■ **Task goal**: Every line in the entries that holds the word "being" counts toward the answer, which should be a single number.

Dataset excerpts: Begin

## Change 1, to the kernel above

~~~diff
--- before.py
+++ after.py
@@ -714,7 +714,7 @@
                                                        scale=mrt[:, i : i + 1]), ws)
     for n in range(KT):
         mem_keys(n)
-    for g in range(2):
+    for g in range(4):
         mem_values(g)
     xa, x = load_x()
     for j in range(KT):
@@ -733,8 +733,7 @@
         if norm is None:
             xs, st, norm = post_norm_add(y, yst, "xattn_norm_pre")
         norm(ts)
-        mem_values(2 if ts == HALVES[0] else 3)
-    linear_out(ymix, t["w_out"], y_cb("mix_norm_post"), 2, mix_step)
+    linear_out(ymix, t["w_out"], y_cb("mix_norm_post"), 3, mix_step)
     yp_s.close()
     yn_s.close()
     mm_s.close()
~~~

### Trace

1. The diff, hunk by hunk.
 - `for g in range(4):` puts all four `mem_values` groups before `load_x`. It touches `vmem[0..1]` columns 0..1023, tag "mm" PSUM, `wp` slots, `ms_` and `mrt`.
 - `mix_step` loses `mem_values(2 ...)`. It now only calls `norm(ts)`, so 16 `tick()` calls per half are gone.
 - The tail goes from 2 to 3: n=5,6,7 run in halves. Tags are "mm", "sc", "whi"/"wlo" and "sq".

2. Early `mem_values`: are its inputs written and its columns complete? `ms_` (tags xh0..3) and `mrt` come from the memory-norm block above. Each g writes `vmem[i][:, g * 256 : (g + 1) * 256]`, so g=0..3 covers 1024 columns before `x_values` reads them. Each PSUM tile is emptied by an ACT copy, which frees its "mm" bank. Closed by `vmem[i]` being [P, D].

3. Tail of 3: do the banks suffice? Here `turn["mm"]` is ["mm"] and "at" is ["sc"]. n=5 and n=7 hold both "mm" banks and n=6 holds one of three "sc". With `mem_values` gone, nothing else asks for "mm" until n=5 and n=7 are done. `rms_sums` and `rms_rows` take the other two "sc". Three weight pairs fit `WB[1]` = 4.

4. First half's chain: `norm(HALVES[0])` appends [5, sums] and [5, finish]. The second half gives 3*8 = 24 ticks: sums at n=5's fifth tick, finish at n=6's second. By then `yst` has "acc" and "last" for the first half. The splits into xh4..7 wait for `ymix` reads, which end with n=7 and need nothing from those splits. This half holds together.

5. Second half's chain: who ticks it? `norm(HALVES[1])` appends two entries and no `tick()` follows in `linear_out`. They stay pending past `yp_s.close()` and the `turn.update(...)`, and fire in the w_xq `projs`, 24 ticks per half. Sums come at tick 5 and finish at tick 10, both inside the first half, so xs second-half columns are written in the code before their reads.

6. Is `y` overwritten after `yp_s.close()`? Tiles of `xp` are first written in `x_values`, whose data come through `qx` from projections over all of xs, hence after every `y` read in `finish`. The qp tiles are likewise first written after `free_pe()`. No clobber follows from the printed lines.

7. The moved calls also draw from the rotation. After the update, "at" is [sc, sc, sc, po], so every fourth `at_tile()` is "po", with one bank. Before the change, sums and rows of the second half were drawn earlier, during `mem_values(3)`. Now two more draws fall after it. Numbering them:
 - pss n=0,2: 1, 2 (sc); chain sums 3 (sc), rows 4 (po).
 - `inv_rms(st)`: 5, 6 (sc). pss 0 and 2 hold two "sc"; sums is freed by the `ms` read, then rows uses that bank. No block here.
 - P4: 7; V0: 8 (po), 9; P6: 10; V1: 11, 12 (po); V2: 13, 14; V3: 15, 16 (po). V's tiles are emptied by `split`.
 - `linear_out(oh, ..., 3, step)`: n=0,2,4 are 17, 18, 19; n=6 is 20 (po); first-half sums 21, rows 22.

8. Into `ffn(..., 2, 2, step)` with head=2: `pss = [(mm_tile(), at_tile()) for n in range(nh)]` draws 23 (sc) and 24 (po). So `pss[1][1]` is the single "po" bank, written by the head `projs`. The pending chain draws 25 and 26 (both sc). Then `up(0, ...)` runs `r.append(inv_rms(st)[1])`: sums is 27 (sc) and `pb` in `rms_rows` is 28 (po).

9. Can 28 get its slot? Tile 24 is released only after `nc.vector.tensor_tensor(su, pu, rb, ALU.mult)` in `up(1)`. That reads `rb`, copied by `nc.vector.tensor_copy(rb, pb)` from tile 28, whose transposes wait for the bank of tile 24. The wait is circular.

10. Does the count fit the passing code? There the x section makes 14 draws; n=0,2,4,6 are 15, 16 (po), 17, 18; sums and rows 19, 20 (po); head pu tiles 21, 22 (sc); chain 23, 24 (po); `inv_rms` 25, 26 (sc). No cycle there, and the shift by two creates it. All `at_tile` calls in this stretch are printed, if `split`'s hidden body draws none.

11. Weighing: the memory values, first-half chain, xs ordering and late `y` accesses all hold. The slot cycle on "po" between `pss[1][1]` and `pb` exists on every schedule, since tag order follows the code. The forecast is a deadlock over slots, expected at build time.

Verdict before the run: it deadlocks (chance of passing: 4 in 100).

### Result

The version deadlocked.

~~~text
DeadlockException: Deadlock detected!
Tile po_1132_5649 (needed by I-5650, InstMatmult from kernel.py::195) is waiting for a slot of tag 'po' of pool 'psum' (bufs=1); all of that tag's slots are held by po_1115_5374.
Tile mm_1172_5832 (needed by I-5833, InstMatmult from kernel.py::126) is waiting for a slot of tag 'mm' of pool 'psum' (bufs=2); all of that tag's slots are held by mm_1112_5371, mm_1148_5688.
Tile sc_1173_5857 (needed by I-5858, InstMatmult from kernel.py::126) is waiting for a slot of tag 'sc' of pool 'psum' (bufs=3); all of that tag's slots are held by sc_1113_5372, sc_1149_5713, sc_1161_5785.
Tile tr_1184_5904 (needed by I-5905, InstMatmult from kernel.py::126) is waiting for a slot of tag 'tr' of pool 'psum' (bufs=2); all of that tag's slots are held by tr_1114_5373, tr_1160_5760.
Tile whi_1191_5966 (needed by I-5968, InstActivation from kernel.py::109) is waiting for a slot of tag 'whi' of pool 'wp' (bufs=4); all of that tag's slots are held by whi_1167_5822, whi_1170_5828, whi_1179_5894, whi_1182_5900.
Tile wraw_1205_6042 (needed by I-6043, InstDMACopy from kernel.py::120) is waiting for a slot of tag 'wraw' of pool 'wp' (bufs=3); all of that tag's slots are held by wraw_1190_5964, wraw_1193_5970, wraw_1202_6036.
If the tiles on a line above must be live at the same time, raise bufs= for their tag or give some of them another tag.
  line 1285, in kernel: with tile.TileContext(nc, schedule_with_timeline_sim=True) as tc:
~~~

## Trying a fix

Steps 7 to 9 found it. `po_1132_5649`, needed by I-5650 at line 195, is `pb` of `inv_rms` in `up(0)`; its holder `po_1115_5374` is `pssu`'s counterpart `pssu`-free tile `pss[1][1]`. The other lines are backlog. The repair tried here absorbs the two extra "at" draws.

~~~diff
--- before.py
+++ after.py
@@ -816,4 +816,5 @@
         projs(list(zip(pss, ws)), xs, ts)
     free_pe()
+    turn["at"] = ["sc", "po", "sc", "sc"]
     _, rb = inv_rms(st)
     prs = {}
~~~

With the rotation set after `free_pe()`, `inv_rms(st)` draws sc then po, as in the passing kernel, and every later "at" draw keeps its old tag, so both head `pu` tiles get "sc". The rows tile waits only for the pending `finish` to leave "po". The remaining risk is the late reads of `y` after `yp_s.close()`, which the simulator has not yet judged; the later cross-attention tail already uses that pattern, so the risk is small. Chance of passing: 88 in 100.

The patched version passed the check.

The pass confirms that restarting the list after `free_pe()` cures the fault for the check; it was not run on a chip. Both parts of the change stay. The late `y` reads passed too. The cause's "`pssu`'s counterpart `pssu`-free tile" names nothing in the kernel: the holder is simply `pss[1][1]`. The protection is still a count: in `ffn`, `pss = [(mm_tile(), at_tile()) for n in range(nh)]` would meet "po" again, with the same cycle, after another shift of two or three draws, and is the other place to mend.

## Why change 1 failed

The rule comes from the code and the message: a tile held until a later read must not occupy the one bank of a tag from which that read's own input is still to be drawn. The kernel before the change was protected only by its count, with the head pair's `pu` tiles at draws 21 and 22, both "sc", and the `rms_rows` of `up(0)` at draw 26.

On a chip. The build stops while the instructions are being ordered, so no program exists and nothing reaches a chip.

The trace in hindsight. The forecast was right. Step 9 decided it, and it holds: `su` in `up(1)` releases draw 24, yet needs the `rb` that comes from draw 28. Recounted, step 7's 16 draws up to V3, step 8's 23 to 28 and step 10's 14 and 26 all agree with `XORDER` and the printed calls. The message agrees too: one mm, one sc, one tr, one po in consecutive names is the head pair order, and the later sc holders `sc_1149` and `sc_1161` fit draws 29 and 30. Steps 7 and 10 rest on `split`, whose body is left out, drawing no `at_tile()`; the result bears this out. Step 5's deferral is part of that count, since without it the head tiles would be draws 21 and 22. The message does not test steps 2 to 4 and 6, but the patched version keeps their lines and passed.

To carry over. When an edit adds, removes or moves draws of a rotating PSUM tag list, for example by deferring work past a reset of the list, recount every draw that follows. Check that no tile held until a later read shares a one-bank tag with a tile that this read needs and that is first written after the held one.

Dataset excerpts: End

■ **Answer to this task**: 2